**Supplied material**
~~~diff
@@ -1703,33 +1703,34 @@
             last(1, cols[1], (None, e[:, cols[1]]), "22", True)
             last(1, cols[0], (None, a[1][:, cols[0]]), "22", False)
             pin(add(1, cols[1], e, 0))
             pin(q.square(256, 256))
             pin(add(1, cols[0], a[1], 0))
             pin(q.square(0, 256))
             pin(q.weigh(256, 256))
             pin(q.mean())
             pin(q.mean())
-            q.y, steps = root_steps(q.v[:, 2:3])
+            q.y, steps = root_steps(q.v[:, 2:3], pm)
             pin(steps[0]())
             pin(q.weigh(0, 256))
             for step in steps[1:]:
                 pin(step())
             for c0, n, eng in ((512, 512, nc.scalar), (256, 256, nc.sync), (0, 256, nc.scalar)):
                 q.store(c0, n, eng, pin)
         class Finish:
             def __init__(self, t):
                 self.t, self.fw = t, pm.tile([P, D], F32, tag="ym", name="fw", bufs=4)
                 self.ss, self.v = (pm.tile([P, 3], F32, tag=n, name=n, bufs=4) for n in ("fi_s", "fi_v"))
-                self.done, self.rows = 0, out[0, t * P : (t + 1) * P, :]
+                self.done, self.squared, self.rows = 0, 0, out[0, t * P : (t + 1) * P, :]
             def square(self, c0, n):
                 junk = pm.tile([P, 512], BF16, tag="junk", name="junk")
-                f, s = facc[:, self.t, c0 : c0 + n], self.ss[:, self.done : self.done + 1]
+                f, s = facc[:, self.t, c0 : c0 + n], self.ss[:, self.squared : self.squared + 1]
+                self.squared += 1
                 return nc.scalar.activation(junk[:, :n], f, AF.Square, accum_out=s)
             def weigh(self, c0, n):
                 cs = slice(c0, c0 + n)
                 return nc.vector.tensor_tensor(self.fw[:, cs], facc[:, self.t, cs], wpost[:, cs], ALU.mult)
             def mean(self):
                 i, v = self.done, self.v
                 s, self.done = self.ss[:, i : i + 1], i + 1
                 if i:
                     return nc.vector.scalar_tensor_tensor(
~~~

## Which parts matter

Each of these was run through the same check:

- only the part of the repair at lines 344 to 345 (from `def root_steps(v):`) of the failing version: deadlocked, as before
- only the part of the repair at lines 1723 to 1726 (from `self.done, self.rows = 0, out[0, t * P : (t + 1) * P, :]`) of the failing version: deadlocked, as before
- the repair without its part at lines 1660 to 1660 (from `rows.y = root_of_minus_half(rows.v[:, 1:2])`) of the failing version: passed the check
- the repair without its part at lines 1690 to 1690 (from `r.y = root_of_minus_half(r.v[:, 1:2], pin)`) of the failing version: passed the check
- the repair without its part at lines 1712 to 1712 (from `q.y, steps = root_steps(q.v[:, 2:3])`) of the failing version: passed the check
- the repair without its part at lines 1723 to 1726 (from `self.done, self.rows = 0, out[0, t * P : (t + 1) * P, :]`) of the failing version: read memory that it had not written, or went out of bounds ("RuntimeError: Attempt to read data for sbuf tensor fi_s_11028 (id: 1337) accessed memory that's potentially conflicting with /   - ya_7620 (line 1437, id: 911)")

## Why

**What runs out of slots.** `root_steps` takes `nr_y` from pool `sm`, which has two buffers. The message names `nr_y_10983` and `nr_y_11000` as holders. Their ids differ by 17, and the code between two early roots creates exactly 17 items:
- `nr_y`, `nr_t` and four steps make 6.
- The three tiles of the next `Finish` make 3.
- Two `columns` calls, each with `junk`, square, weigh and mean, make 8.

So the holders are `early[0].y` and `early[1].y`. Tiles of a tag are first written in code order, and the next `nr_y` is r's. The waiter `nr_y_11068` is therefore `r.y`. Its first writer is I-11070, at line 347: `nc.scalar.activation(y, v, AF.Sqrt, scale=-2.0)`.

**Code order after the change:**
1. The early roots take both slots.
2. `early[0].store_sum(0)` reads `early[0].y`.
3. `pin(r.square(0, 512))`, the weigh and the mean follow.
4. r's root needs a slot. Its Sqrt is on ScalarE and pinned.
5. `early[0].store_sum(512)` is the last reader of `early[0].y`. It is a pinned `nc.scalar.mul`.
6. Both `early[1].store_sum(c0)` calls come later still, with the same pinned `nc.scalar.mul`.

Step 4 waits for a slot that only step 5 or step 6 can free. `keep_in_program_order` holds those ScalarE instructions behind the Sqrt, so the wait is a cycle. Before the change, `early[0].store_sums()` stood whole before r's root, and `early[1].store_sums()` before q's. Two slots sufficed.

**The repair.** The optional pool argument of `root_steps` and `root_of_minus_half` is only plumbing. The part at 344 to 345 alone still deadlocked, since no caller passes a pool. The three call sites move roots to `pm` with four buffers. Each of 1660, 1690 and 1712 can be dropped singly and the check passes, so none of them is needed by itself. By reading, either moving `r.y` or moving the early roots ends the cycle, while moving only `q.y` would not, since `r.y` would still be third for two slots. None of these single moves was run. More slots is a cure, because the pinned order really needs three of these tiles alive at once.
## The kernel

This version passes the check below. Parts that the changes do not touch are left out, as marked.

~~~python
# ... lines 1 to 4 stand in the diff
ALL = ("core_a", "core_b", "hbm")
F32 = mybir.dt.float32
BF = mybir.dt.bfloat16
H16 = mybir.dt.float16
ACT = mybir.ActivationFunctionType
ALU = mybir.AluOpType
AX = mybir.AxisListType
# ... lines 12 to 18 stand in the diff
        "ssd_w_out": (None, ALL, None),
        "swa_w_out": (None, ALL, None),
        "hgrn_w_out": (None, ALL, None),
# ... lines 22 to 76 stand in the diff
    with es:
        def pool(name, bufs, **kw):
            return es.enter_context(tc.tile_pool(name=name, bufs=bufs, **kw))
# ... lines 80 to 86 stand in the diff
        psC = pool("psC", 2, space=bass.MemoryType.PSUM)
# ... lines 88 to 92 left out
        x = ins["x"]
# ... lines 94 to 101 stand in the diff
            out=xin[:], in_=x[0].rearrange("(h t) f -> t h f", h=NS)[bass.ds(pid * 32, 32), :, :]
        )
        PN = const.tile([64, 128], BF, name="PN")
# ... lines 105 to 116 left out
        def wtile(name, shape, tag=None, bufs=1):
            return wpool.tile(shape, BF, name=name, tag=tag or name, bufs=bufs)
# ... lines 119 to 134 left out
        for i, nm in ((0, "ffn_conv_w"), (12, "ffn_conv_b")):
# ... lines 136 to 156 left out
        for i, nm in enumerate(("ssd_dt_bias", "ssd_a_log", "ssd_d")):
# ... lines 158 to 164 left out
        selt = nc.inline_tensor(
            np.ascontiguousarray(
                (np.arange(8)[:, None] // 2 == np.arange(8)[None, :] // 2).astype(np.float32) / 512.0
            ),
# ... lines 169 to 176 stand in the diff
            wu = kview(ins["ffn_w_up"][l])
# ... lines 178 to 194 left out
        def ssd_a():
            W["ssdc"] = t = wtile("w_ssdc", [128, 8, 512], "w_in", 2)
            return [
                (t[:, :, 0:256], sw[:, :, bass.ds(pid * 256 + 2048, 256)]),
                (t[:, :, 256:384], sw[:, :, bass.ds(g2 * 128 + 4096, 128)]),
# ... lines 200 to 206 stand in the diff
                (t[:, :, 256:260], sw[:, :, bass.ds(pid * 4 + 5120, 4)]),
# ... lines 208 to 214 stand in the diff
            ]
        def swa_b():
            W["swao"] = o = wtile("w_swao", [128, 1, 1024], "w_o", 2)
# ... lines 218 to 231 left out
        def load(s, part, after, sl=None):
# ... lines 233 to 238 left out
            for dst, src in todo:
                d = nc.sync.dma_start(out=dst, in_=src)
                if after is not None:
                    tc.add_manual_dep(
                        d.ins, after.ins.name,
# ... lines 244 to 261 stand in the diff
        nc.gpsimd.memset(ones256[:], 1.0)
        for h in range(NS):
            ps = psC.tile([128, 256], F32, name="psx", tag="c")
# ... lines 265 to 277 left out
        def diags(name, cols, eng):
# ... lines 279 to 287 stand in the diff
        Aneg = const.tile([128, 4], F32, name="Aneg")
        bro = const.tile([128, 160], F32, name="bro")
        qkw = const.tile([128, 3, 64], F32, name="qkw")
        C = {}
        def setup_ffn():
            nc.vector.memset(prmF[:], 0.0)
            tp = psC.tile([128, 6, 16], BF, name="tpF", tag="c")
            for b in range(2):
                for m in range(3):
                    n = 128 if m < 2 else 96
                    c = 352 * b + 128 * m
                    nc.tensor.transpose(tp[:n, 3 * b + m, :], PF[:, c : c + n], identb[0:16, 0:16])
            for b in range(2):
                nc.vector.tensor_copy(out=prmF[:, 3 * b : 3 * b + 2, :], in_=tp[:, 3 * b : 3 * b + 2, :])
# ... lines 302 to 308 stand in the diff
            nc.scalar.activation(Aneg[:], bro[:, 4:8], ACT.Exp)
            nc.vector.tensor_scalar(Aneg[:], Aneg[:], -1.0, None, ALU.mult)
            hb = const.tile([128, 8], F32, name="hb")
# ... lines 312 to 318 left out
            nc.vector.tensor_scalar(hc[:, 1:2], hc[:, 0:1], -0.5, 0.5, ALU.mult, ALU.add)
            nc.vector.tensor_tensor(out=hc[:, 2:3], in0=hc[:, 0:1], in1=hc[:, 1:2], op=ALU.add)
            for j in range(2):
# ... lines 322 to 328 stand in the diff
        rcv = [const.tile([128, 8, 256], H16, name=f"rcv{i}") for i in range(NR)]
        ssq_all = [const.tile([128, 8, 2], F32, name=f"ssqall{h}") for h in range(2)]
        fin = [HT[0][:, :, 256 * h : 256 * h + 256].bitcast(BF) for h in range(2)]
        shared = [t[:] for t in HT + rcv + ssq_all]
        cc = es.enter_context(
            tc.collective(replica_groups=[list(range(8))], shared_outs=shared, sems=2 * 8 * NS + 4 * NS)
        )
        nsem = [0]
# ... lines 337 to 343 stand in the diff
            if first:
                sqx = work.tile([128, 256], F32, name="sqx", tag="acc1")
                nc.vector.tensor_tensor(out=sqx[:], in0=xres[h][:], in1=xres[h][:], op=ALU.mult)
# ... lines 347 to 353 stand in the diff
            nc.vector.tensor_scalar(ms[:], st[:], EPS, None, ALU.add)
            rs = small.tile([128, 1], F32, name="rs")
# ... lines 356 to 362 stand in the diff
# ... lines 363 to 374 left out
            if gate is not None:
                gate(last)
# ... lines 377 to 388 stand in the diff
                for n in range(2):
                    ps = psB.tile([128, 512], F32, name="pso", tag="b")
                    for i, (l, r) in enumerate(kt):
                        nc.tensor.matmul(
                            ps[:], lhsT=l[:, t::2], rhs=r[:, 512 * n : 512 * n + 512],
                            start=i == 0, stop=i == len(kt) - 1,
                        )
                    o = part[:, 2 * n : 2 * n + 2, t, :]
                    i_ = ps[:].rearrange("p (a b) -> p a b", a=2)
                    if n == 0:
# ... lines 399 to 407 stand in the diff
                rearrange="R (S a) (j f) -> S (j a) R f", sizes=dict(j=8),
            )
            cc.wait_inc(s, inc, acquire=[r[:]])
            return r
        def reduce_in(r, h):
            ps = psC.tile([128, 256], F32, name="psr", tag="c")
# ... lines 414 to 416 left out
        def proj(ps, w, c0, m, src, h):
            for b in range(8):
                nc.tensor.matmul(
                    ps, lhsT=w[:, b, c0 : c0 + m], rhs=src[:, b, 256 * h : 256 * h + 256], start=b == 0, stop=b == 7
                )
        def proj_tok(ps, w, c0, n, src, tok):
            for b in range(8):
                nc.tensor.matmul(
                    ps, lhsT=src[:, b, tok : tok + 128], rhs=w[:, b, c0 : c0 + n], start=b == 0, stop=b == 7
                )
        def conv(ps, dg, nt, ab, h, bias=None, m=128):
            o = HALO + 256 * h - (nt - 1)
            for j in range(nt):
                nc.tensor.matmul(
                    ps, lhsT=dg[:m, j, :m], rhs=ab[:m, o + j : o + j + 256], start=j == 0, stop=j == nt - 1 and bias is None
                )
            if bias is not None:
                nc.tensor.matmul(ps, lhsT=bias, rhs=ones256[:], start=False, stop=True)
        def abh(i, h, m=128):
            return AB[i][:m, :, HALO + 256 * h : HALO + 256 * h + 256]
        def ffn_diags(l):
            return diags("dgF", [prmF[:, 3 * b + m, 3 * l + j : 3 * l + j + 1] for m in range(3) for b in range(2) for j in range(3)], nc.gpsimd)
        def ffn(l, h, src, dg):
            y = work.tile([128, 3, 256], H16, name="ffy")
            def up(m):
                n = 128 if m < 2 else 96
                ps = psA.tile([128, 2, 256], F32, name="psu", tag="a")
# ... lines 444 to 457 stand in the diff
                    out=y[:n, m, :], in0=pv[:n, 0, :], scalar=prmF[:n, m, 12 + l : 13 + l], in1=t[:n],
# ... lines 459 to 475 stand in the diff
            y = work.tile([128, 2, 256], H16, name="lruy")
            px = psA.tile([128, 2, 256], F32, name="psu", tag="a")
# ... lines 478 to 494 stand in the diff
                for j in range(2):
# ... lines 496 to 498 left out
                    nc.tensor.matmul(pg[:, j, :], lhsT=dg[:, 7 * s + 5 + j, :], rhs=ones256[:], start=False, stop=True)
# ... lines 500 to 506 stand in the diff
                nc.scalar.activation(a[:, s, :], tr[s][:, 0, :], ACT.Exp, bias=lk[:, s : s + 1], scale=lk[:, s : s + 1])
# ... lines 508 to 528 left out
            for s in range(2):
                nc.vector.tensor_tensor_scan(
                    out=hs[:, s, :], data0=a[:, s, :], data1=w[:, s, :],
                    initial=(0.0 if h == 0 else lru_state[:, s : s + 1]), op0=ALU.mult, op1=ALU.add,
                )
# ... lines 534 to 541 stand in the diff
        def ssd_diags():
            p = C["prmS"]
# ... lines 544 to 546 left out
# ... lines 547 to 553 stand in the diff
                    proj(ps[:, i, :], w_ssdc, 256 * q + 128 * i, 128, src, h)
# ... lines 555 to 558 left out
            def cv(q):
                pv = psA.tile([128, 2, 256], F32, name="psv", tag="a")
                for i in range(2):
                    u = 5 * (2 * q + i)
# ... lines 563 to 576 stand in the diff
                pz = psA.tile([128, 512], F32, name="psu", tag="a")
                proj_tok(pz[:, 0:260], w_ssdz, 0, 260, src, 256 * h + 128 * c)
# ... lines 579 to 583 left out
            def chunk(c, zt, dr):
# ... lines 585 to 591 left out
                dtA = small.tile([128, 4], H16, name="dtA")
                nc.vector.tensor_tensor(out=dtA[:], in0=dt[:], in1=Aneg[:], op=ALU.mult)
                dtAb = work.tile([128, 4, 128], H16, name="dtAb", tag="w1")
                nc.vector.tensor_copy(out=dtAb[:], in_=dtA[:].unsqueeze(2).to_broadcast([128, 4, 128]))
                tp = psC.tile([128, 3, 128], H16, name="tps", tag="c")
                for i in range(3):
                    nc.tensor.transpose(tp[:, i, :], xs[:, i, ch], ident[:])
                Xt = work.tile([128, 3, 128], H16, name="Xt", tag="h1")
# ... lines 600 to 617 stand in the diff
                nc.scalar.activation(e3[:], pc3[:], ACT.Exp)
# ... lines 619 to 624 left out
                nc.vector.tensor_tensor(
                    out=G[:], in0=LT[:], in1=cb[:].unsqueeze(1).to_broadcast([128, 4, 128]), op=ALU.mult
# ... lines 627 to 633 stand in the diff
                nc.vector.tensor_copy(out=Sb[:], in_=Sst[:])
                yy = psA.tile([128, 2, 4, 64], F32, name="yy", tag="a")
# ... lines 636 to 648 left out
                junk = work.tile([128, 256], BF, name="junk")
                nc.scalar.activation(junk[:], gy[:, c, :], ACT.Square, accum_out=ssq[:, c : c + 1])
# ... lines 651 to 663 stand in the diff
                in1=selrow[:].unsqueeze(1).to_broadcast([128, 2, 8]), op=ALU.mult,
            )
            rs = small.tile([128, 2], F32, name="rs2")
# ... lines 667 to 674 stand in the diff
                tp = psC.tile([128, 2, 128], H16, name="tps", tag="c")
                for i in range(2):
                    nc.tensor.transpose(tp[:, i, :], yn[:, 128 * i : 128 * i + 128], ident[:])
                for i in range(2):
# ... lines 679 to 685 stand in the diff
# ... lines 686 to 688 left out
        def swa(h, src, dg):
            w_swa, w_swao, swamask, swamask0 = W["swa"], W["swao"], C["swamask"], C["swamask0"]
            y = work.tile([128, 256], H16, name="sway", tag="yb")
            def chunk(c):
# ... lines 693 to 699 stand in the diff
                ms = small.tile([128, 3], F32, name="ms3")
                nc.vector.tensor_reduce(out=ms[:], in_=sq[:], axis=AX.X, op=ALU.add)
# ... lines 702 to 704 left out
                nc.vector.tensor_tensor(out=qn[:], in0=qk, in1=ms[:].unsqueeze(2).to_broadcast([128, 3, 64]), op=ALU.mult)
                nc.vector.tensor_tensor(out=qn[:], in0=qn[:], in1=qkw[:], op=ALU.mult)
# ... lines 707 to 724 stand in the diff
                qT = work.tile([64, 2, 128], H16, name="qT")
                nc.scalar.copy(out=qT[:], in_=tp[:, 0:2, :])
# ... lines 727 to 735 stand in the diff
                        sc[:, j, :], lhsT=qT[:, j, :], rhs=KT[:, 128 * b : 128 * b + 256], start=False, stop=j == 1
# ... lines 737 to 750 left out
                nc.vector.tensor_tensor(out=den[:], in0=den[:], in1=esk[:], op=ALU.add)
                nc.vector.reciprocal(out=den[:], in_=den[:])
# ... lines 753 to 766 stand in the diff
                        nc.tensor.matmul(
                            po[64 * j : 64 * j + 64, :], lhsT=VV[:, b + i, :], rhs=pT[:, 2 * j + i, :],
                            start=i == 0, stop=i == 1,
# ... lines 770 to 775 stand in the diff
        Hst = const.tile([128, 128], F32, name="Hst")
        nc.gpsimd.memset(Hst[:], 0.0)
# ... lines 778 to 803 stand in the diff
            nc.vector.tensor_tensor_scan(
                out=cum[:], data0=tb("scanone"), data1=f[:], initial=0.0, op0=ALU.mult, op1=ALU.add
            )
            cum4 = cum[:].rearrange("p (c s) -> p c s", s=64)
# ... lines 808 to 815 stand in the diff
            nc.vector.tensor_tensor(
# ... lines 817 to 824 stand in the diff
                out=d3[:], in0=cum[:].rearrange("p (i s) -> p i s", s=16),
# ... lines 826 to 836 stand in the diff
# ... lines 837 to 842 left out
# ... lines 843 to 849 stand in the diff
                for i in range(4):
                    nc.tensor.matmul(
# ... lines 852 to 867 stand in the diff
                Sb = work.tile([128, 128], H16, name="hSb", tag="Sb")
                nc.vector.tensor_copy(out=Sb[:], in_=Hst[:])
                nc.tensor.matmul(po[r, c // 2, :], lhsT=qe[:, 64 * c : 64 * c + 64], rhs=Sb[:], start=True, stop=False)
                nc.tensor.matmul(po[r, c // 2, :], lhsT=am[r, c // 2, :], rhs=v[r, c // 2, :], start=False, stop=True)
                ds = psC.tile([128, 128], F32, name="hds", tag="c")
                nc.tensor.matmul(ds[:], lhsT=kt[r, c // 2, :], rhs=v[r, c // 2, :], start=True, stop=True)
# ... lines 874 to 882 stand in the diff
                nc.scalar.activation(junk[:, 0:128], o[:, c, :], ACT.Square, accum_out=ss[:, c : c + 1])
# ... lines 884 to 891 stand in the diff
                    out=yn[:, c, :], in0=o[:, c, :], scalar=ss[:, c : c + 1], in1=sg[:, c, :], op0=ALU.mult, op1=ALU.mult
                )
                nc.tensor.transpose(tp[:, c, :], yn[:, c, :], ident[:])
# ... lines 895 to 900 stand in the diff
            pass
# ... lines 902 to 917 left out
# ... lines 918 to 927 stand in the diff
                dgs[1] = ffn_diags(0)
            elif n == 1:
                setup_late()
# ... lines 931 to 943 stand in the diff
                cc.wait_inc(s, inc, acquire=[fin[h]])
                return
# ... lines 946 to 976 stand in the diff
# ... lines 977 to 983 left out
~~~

**Try it**
Extract from the data every line where "sync" shows up.

**Result**
             for c0, n, eng in ((512, 512, nc.scalar), (256, 256, nc.sync), (0, 256, nc.scalar)):
                d = nc.sync.dma_start(out=dst, in_=src)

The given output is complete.